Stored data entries

──────────

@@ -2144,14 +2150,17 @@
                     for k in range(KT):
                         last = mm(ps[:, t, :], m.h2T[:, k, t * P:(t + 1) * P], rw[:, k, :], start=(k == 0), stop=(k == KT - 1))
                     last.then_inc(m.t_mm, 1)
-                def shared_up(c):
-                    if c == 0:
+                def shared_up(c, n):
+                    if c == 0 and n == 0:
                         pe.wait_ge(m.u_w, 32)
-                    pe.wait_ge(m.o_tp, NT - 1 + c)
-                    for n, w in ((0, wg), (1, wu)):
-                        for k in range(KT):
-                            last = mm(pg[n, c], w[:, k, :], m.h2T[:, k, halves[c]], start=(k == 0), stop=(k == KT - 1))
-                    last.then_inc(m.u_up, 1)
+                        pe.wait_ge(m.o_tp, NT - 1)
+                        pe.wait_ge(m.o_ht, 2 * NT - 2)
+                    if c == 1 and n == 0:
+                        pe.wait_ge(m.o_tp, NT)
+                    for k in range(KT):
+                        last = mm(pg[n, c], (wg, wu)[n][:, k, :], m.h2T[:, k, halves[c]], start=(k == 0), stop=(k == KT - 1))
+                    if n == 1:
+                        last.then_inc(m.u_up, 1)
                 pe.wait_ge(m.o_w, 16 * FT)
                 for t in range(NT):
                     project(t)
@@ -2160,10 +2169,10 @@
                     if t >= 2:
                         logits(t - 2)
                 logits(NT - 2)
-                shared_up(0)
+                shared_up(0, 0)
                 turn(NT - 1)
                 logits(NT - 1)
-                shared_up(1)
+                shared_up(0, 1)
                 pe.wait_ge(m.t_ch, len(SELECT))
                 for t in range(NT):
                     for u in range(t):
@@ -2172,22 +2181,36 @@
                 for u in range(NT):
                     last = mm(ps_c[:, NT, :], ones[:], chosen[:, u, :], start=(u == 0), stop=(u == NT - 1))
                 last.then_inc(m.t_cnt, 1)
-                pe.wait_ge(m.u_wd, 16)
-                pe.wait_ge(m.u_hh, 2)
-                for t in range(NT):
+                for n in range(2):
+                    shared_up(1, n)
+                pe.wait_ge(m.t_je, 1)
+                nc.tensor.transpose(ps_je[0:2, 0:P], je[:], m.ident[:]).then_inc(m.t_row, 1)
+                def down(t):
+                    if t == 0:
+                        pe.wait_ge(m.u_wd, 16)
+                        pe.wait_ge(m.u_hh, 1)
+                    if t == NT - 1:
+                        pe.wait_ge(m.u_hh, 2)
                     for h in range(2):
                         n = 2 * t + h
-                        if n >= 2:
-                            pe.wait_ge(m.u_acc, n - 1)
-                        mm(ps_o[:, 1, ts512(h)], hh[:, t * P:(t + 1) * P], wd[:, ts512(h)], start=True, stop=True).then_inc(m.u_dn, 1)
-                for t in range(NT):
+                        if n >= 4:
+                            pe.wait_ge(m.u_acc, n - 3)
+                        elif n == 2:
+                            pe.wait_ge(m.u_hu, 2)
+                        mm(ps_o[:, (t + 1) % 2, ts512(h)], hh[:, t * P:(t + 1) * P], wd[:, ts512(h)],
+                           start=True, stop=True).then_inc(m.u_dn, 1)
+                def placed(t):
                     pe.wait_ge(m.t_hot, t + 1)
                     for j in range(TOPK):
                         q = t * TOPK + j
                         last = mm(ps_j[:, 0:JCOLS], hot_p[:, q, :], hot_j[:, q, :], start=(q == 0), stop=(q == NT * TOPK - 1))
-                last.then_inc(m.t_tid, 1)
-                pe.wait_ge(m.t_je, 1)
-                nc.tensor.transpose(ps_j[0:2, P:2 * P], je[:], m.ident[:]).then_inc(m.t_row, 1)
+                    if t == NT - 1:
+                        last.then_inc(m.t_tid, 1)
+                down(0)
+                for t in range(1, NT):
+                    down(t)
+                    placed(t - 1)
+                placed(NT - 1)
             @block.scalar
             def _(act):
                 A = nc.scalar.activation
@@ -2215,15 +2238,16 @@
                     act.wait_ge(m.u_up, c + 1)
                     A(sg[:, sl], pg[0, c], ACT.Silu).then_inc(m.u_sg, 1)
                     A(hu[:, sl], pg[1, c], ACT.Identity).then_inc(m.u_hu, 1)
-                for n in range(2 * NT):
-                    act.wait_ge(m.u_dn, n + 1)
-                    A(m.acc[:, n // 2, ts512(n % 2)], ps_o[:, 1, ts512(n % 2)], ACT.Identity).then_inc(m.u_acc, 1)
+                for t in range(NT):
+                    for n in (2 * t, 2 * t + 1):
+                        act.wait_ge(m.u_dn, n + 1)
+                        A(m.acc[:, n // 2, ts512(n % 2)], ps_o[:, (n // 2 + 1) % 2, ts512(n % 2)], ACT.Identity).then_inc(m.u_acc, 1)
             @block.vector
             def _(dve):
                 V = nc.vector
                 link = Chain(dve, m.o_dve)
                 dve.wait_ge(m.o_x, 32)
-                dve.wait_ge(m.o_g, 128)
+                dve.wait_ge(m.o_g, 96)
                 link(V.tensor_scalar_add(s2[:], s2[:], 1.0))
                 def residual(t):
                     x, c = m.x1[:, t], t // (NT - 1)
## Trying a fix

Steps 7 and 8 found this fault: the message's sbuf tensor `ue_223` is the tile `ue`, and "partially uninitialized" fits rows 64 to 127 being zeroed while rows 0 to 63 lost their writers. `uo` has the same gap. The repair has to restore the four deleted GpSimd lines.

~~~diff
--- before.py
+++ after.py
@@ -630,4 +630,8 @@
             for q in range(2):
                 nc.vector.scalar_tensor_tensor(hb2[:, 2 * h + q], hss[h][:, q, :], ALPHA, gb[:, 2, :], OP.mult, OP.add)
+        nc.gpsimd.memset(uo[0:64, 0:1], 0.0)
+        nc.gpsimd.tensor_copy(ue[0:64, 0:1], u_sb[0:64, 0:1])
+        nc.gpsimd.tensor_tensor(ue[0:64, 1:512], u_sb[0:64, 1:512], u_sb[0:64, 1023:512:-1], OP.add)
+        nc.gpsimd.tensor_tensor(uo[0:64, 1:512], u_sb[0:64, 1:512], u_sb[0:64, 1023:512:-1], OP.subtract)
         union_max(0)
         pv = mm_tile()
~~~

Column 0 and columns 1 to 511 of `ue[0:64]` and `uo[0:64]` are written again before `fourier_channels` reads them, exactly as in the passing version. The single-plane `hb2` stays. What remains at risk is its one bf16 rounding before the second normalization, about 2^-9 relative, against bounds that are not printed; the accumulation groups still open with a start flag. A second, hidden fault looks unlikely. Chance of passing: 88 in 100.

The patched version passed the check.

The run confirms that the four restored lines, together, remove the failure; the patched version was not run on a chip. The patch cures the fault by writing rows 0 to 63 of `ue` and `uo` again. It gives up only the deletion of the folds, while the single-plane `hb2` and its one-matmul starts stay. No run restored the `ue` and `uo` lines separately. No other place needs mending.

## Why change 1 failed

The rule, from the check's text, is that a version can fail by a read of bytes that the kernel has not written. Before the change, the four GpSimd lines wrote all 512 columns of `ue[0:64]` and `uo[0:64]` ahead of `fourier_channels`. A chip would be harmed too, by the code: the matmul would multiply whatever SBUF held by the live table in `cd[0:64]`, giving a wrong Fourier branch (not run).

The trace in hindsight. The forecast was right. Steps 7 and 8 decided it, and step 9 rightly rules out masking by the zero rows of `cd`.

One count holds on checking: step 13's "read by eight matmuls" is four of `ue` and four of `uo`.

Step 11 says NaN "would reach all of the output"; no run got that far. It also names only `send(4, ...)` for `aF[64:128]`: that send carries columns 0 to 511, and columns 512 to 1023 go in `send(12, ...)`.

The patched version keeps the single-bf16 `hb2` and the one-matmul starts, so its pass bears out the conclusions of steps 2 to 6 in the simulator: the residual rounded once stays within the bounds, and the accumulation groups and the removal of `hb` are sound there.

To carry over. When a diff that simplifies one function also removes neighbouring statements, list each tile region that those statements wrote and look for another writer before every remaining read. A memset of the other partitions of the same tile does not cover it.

──────────

Above are the records; from them, give again exactly the lines from the one containing "link = Chain(dve, m.o_dve)" through the one containing "## Trying a fix", both included.

Task answer -
                 link = Chain(dve, m.o_dve)
                 dve.wait_ge(m.o_x, 32)
-                dve.wait_ge(m.o_g, 128)
+                dve.wait_ge(m.o_g, 96)
                 link(V.tensor_scalar_add(s2[:], s2[:], 1.0))
                 def residual(t):
                     x, c = m.x1[:, t], t // (NT - 1)
## Trying a fix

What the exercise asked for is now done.